Activity — Copy out all the lines in the records that include the word "increments".

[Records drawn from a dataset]
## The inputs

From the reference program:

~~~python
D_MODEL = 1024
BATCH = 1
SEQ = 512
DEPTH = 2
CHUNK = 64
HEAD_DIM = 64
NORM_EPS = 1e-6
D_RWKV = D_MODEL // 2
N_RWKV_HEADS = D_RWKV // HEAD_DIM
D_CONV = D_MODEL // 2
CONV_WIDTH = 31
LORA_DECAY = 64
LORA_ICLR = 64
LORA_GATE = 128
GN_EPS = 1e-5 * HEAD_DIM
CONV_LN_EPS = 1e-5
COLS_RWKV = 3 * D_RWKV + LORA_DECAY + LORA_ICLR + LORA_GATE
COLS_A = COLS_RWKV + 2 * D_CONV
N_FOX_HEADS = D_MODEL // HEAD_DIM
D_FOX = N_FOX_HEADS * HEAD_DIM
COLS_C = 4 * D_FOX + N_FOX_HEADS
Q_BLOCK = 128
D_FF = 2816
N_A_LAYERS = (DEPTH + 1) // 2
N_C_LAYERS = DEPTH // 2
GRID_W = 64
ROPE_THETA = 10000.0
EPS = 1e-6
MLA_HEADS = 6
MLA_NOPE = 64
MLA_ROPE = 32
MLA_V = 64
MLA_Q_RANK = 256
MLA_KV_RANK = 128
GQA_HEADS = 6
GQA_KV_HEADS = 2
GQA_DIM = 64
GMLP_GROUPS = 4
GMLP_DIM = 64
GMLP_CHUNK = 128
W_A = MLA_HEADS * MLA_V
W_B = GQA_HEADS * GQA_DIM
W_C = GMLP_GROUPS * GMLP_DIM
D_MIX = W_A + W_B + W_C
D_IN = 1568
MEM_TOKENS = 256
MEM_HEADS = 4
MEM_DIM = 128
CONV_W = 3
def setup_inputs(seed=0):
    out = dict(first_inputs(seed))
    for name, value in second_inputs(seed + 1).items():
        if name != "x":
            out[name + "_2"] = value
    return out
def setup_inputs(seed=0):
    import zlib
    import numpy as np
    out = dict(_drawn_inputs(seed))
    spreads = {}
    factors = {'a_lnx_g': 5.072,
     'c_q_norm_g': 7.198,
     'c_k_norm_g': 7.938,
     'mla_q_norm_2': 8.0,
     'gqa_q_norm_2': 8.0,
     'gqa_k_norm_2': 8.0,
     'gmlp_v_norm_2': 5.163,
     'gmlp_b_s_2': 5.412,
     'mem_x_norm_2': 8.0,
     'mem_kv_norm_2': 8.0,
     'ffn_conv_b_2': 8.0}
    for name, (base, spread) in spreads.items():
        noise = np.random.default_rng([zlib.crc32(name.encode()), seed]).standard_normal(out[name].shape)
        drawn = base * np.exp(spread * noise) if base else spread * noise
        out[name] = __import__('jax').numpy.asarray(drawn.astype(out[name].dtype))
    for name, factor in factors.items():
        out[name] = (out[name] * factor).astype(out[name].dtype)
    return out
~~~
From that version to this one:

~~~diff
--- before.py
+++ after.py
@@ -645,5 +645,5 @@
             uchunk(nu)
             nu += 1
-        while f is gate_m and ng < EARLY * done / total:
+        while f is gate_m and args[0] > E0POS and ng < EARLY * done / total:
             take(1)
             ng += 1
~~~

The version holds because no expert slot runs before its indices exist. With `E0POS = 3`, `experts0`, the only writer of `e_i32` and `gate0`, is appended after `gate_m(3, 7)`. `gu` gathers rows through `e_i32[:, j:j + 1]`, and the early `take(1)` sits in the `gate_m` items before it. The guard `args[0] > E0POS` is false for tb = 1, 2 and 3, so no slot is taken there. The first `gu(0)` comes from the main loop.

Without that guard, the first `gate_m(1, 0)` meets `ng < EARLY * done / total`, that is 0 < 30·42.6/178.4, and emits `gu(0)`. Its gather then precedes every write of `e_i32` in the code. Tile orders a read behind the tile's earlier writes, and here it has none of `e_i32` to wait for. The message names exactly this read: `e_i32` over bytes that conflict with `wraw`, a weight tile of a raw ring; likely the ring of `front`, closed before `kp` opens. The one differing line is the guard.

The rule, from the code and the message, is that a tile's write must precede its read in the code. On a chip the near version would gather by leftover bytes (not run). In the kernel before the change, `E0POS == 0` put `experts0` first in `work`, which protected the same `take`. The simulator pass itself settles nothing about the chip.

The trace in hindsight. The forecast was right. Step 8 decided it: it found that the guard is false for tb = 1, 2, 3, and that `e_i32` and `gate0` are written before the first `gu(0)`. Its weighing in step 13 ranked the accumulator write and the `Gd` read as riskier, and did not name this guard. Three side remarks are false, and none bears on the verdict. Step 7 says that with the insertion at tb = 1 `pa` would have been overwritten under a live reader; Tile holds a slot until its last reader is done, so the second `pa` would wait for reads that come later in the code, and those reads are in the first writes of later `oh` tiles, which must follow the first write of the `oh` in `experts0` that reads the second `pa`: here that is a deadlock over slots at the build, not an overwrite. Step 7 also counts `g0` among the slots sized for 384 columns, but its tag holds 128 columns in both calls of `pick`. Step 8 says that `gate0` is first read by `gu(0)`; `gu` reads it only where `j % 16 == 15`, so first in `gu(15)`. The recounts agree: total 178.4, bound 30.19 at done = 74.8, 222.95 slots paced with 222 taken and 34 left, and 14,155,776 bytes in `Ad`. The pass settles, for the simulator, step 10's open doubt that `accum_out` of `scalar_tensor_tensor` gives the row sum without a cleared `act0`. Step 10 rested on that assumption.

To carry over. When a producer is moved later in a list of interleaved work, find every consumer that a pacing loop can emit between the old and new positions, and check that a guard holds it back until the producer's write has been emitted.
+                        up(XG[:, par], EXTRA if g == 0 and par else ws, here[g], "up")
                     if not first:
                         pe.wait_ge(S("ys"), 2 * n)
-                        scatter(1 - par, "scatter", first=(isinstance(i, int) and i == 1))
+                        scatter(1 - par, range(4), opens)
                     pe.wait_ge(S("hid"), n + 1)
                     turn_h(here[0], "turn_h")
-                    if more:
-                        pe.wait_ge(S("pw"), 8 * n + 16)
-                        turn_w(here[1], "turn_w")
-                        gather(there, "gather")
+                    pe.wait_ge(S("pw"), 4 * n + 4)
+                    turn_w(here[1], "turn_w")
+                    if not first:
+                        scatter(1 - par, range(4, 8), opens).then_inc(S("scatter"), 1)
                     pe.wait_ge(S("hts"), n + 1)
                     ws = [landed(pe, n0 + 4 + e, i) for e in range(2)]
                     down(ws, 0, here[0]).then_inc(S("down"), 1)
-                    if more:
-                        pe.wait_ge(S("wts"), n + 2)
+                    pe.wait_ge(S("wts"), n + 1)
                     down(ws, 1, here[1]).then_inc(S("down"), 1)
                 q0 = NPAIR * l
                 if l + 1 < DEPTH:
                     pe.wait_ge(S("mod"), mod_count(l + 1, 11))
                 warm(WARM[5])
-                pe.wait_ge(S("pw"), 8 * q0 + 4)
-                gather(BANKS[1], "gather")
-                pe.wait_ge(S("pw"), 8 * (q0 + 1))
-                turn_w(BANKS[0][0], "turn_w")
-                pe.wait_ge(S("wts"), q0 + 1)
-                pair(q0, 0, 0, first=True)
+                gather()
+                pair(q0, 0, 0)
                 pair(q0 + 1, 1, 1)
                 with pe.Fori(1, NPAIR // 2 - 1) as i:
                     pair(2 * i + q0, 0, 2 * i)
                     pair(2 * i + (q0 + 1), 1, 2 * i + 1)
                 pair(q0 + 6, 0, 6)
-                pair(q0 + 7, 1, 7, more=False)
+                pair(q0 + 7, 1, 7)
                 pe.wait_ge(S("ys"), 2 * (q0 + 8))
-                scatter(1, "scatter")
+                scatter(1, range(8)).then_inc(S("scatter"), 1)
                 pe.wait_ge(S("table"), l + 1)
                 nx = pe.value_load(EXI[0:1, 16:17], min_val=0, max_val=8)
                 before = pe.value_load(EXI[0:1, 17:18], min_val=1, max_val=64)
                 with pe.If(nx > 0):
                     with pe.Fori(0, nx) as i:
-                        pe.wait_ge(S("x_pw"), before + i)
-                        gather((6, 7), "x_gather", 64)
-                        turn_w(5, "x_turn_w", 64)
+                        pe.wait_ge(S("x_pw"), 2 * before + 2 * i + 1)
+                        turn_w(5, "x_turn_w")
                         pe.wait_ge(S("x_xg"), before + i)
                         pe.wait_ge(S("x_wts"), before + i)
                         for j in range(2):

...

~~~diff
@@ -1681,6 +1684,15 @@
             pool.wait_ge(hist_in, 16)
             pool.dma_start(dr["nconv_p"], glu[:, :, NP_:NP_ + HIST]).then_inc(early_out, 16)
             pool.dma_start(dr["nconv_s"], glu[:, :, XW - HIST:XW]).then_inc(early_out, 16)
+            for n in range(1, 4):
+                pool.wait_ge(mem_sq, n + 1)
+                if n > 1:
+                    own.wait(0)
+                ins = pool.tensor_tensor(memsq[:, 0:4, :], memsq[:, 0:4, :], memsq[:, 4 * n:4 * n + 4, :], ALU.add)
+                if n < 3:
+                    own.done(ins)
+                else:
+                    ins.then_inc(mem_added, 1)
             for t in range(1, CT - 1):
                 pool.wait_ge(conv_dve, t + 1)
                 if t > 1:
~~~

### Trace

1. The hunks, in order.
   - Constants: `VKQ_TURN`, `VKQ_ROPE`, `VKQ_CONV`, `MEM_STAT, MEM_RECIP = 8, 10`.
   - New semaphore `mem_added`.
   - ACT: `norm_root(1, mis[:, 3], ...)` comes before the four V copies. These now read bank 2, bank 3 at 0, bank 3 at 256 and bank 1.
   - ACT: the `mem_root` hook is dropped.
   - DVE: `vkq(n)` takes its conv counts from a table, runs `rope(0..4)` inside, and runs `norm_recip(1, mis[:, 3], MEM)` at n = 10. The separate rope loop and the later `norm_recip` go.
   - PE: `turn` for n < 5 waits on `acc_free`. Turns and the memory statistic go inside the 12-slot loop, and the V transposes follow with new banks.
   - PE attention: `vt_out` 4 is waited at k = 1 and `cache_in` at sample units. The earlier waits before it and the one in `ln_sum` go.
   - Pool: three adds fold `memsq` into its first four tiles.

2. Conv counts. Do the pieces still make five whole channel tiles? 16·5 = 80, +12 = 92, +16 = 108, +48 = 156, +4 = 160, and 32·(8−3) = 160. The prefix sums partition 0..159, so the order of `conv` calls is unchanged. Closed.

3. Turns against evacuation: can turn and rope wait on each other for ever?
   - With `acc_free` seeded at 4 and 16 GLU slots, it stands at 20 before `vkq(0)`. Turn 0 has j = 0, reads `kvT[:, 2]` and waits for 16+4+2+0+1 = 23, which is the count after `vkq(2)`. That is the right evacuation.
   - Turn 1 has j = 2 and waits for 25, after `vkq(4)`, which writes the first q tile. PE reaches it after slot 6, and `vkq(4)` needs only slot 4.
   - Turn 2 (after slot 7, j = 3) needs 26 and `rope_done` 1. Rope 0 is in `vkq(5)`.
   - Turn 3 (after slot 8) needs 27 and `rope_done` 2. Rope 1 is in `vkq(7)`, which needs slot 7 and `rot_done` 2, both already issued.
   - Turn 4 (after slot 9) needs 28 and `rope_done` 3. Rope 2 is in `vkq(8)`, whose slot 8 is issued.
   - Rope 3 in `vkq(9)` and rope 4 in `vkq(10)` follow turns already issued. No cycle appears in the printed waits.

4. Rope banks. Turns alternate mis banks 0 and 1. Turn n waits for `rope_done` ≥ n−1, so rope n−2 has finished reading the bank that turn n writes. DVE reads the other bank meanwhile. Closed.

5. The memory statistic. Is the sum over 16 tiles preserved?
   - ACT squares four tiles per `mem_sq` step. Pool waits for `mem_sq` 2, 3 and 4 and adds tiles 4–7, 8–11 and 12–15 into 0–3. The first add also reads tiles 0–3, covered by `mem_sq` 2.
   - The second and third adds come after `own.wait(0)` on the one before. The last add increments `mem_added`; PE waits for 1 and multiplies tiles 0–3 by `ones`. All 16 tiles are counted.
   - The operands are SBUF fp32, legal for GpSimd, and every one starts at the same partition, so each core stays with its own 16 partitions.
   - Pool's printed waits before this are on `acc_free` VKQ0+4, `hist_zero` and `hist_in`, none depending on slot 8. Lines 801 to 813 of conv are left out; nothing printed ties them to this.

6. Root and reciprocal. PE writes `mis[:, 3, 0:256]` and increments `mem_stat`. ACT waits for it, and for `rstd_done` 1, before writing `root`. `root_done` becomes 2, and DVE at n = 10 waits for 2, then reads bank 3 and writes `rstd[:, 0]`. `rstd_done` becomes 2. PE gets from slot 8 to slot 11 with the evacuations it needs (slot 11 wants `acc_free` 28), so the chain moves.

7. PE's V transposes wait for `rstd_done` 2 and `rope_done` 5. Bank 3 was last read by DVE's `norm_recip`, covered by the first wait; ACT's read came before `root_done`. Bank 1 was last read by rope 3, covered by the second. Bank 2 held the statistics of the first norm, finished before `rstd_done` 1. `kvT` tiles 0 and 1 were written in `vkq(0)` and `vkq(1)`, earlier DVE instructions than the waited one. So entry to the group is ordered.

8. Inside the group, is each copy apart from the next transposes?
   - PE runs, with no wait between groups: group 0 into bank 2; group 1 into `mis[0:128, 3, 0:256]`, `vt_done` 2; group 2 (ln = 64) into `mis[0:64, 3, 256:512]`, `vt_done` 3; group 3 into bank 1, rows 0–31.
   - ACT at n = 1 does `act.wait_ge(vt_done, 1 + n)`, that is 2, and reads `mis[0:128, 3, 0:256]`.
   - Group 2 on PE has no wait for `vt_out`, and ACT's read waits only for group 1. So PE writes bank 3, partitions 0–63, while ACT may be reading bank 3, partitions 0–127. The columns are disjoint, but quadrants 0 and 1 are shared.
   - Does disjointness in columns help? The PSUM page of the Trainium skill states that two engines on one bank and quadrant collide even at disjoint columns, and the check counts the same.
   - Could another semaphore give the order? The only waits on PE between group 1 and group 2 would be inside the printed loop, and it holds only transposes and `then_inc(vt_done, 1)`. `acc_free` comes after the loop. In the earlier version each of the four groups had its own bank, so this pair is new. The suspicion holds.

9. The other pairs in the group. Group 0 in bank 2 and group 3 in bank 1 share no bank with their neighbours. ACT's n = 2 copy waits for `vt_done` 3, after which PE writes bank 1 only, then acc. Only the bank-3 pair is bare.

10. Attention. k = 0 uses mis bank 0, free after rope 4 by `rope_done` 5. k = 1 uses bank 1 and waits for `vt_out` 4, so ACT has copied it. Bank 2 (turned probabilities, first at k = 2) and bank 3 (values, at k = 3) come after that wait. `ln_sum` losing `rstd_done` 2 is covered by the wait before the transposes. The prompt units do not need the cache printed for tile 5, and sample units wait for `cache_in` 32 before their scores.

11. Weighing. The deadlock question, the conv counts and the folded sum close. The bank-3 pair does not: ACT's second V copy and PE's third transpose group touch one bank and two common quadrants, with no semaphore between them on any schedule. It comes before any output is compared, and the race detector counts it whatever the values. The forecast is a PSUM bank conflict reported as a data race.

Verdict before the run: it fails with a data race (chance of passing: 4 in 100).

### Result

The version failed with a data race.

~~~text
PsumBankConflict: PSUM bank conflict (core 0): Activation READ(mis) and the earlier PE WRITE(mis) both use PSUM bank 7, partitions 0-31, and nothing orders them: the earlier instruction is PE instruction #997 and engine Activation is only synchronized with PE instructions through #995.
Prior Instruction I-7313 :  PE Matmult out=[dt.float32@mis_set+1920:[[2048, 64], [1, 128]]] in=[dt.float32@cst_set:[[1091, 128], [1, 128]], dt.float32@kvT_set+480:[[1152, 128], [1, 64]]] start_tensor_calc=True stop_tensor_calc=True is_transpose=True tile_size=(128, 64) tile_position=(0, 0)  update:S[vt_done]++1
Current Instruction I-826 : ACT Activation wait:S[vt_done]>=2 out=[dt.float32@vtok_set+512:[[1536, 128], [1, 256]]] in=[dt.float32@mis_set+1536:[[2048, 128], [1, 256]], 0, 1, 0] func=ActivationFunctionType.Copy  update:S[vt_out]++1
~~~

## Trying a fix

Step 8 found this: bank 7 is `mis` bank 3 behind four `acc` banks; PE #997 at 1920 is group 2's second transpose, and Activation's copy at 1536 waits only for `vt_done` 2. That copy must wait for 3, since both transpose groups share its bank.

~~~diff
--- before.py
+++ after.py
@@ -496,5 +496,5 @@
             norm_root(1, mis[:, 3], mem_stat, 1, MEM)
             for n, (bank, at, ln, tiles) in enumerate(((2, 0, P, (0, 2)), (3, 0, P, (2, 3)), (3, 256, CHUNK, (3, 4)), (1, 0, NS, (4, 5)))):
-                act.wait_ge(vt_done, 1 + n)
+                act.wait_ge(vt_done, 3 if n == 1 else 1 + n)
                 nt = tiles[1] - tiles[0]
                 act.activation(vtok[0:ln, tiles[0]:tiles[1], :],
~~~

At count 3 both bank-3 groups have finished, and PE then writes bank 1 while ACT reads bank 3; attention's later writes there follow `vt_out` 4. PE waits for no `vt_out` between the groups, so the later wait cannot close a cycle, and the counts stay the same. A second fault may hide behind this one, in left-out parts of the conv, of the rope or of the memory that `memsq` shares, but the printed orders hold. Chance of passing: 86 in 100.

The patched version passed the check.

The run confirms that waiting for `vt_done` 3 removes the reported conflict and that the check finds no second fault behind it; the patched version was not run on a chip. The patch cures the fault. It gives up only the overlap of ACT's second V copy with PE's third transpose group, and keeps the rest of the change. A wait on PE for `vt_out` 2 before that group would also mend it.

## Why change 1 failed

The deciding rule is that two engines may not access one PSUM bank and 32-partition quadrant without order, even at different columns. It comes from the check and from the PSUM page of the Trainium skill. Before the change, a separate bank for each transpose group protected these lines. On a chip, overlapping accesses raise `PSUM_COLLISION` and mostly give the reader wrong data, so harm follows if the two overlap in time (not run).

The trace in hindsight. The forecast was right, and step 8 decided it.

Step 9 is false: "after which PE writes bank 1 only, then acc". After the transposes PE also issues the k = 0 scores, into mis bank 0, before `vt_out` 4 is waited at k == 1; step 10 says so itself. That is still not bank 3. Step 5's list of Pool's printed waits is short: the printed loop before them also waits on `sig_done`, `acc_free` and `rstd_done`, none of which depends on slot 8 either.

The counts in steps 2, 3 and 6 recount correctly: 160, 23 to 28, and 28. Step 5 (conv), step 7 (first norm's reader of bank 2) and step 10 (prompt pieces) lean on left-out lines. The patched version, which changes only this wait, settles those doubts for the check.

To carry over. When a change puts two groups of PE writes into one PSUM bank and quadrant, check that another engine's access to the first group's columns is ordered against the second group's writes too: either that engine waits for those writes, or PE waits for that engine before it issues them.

Answer to the problem —
   - The second and third adds come after `own.wait(0)` on the one before. The last add increments `mem_added`; PE waits for 1 and multiplies tiles 0–3 by `ones`. All 16 tiles are counted.
6. Root and reciprocal. PE writes `mis[:, 3, 0:256]` and increments `mem_stat`. ACT waits for it, and for `rstd_done` 1, before writing `root`. `root_done` becomes 2, and DVE at n = 10 waits for 2, then reads bank 3 and writes `rstd[:, 0]`. `rstd_done` becomes 2. PE gets from slot 8 to slot 11 with the evacuations it needs (slot 11 wants `acc_free` 28), so the chain moves.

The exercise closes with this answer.